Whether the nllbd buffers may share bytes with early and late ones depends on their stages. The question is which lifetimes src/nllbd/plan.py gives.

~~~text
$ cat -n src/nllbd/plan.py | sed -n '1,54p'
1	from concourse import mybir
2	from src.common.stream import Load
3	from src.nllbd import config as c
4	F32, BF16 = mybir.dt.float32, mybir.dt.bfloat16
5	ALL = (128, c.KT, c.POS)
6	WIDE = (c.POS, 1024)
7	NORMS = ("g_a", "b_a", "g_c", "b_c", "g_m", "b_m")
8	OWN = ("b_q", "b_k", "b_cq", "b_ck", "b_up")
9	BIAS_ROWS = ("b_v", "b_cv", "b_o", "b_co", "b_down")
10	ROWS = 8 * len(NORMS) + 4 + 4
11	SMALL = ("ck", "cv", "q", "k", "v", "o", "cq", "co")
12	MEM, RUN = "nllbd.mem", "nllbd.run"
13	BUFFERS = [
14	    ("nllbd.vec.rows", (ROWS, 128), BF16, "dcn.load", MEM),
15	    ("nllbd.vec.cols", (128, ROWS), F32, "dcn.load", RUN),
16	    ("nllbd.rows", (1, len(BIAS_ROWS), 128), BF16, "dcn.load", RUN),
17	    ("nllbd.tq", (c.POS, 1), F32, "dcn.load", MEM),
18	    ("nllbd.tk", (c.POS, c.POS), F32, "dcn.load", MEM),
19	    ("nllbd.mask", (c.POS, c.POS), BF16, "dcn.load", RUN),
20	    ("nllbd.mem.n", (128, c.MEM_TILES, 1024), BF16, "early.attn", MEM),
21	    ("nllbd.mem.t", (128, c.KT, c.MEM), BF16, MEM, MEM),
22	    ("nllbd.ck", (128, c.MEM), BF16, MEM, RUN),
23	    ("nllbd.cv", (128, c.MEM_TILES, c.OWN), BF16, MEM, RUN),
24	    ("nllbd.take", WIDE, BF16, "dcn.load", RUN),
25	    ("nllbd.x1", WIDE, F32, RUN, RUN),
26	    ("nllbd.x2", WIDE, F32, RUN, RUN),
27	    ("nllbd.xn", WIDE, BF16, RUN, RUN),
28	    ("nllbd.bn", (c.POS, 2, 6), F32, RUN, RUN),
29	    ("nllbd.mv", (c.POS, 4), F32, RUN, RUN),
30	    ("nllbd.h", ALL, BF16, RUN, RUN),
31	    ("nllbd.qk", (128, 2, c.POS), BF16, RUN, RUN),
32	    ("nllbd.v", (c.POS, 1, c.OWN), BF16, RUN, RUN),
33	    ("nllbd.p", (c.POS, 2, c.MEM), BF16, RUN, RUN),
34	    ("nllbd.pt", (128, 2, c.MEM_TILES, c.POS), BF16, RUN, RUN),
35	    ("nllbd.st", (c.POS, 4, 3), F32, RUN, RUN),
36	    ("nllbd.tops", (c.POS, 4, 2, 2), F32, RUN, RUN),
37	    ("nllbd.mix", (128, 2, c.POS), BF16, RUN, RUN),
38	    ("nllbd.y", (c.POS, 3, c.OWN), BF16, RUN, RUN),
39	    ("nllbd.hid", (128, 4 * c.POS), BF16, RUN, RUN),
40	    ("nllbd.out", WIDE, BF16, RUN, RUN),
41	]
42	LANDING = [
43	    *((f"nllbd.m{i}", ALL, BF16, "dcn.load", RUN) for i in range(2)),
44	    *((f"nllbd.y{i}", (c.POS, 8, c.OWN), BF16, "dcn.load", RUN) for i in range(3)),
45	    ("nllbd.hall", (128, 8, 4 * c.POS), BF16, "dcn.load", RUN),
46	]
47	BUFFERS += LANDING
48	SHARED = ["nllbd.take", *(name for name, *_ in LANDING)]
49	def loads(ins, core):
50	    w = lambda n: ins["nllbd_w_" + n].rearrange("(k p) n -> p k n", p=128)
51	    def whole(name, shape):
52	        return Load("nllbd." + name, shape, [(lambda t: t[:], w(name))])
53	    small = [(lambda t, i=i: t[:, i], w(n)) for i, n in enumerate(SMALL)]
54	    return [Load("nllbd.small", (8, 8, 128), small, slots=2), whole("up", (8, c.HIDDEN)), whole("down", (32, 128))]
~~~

To do: Return nothing but the lines from the first line of the listing through the line with "concourse import mybir", please, keeping every one of them unchanged.

Written response:
Whether the nllbd buffers may share bytes with early and late ones depends on their stages. The question is which lifetimes src/nllbd/plan.py gives.

~~~text
$ cat -n src/nllbd/plan.py | sed -n '1,54p'
1	from concourse import mybir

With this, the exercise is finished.